(Dataset excerpts)
..........

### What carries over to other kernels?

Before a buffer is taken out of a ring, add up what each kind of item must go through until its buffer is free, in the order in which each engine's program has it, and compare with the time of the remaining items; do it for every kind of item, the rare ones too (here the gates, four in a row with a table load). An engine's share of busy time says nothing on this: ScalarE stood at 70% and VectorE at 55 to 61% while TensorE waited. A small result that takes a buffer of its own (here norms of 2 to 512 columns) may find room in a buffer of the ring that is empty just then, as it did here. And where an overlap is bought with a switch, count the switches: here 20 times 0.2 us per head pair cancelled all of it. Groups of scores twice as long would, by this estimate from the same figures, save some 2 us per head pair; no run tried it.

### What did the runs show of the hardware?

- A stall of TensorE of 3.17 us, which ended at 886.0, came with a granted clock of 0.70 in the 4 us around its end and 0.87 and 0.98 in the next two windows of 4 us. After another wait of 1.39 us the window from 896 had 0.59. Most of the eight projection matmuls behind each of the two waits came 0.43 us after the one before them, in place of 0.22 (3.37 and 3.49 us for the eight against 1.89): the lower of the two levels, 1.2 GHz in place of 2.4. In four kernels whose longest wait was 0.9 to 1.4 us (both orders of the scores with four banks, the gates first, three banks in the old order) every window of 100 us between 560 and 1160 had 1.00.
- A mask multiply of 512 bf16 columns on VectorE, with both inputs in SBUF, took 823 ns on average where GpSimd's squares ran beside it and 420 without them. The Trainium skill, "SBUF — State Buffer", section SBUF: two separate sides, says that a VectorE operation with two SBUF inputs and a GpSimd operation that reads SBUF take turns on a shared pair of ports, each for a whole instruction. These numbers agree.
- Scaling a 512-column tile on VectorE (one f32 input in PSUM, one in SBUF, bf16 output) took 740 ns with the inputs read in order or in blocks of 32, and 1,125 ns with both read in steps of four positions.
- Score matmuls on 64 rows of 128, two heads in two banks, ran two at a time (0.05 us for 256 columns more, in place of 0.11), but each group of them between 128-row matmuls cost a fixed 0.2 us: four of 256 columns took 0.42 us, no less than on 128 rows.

..........

Exact copies of every record are required, so retype them in full.

### What carries over to other kernels?

Before a buffer is taken out of a ring, add up what each kind of item must go through until its buffer is free, in the order in which each engine's program has it, and compare with the time of the remaining items; do it for every kind of item, the rare ones too (here the gates, four in a row with a table load). An engine's share of busy time says nothing on this: ScalarE stood at 70% and VectorE at 55 to 61% while TensorE waited. A small result that takes a buffer of its own (here norms of 2 to 512 columns) may find room in a buffer of the ring that is empty just then, as it did here. And where an overlap is bought with a switch, count the switches: here 20 times 0.2 us per head pair cancelled all of it. Groups of scores twice as long would, by this estimate from the same figures, save some 2 us per head pair; no run tried it.

### What did the runs show of the hardware?

- A stall of TensorE of 3.17 us, which ended at 886.0, came with a granted clock of 0.70 in the 4 us around its end and 0.87 and 0.98 in the next two windows of 4 us. After another wait of 1.39 us the window from 896 had 0.59. Most of the eight projection matmuls behind each of the two waits came 0.43 us after the one before them, in place of 0.22 (3.37 and 3.49 us for the eight against 1.89): the lower of the two levels, 1.2 GHz in place of 2.4. In four kernels whose longest wait was 0.9 to 1.4 us (both orders of the scores with four banks, the gates first, three banks in the old order) every window of 100 us between 560 and 1160 had 1.00.
- A mask multiply of 512 bf16 columns on VectorE, with both inputs in SBUF, took 823 ns on average where GpSimd's squares ran beside it and 420 without them. The Trainium skill, "SBUF — State Buffer", section SBUF: two separate sides, says that a VectorE operation with two SBUF inputs and a GpSimd operation that reads SBUF take turns on a shared pair of ports, each for a whole instruction. These numbers agree.
- Scaling a 512-column tile on VectorE (one f32 input in PSUM, one in SBUF, bf16 output) took 740 ns with the inputs read in order or in blocks of 32, and 1,125 ns with both read in steps of four positions.
- Score matmuls on 64 rows of 128, two heads in two banks, ran two at a time (0.05 us for 256 columns more, in place of 0.11), but each group of them between 128-row matmuls cost a fixed 0.2 us: four of 256 columns took 0.42 us, no less than on 128 rows.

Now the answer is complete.